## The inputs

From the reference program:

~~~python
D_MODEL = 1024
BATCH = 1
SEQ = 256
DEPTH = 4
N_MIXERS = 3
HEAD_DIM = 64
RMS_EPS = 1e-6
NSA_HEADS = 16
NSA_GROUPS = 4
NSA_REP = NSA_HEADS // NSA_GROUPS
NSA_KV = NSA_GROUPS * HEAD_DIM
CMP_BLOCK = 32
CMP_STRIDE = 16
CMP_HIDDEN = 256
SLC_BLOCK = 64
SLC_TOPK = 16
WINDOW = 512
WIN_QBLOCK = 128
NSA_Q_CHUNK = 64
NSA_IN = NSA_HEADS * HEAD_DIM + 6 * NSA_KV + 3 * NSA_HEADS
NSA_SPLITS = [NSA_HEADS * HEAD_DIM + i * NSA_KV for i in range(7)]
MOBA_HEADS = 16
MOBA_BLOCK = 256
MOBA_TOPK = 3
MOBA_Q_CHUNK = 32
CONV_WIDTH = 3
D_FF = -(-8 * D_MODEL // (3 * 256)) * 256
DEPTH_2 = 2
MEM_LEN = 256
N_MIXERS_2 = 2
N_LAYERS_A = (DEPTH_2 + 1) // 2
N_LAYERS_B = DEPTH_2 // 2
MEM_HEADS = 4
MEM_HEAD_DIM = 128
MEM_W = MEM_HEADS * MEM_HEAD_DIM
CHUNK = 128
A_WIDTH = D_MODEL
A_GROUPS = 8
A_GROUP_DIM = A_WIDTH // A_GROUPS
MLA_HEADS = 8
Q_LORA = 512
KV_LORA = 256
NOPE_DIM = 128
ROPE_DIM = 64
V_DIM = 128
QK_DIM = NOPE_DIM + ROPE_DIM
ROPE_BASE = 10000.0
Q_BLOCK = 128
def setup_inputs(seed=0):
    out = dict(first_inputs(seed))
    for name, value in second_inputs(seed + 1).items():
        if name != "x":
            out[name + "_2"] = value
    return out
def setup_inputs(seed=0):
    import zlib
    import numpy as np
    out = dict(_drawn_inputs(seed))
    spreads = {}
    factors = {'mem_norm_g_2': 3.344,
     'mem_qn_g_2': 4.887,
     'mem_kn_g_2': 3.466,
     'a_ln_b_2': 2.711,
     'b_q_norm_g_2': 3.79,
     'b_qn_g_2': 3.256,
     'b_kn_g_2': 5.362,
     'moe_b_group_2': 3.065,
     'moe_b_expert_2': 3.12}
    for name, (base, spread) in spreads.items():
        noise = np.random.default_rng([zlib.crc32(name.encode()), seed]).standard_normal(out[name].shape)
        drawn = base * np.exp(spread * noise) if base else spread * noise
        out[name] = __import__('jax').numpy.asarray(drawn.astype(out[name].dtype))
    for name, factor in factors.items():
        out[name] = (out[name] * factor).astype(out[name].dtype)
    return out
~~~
..........
● **TASK BRIEF**
Through the last line of the entries above, beginning at the line containing "A_GROUPS = 8", transcribe each line exactly, both ends included and nothing more.

● **EXERCISE OUTPUT**
A_GROUPS = 8
A_GROUP_DIM = A_WIDTH // A_GROUPS
MLA_HEADS = 8
Q_LORA = 512
KV_LORA = 256
NOPE_DIM = 128
ROPE_DIM = 64
V_DIM = 128
QK_DIM = NOPE_DIM + ROPE_DIM
ROPE_BASE = 10000.0
Q_BLOCK = 128
def setup_inputs(seed=0):
    out = dict(first_inputs(seed))
    for name, value in second_inputs(seed + 1).items():
        if name != "x":
            out[name + "_2"] = value
    return out
def setup_inputs(seed=0):
    import zlib
    import numpy as np
    out = dict(_drawn_inputs(seed))
    spreads = {}
    factors = {'mem_norm_g_2': 3.344,
     'mem_qn_g_2': 4.887,
     'mem_kn_g_2': 3.466,
     'a_ln_b_2': 2.711,
     'b_q_norm_g_2': 3.79,
     'b_qn_g_2': 3.256,
     'b_kn_g_2': 5.362,
     'moe_b_group_2': 3.065,
     'moe_b_expert_2': 3.12}
    for name, (base, spread) in spreads.items():
        noise = np.random.default_rng([zlib.crc32(name.encode()), seed]).standard_normal(out[name].shape)
        drawn = base * np.exp(spread * noise) if base else spread * noise
        out[name] = __import__('jax').numpy.asarray(drawn.astype(out[name].dtype))
    for name, factor in factors.items():
        out[name] = (out[name] * factor).astype(out[name].dtype)
    return out
~~~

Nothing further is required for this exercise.